# TASK TO COMPLETE
Your answer should be only the lines below from the one with "rwkv_w0: float32 [1, 256]" to the one with "moe_b_exp: float32 [1, 32]", repeated exactly, ends included.

[Stored data entries]
- Opening Delimiter -

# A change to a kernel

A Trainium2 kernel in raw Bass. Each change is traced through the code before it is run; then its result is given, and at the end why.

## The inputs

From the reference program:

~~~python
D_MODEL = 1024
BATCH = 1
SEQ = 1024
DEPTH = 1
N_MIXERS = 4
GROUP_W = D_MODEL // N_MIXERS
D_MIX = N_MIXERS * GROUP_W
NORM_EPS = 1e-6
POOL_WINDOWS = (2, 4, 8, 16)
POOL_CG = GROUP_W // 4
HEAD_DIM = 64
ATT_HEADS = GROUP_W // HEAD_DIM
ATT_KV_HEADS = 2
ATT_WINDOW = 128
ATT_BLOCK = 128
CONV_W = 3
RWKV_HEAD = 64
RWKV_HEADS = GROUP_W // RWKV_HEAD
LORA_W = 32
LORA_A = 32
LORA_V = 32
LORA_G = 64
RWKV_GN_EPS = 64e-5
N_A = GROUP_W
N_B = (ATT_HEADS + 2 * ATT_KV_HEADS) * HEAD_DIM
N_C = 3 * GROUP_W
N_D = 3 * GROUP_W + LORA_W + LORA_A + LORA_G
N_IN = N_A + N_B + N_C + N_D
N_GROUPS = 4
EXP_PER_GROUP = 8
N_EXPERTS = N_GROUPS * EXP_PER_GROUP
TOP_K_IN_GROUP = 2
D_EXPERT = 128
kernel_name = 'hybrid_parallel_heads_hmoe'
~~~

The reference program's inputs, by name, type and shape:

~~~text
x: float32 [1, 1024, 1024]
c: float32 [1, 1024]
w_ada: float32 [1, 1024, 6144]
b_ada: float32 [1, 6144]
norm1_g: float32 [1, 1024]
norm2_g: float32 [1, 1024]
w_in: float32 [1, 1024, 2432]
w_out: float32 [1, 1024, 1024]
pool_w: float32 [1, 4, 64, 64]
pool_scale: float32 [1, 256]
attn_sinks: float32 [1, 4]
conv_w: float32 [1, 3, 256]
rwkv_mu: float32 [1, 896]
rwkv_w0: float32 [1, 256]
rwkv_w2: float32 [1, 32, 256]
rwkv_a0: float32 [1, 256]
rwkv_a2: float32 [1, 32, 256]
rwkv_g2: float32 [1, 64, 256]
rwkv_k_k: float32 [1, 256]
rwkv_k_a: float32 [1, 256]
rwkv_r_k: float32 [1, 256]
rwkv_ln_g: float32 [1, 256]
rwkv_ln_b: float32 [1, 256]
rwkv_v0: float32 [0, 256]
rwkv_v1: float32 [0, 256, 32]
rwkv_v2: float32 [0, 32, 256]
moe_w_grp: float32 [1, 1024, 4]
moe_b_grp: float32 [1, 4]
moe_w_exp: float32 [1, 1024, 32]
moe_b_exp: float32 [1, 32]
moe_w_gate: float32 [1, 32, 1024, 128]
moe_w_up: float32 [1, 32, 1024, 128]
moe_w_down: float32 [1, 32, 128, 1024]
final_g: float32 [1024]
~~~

- Closing Delimiter -

# SOLUTION BELOW
rwkv_w0: float32 [1, 256]
rwkv_w2: float32 [1, 32, 256]
rwkv_a0: float32 [1, 256]
rwkv_a2: float32 [1, 32, 256]
rwkv_g2: float32 [1, 64, 256]
rwkv_k_k: float32 [1, 256]
rwkv_k_a: float32 [1, 256]
rwkv_r_k: float32 [1, 256]
rwkv_ln_g: float32 [1, 256]
rwkv_ln_b: float32 [1, 256]
rwkv_v0: float32 [0, 256]
rwkv_v1: float32 [0, 256, 32]
rwkv_v2: float32 [0, 32, 256]
moe_w_grp: float32 [1, 1024, 4]
moe_b_grp: float32 [1, 4]
moe_w_exp: float32 [1, 1024, 32]
moe_b_exp: float32 [1, 32]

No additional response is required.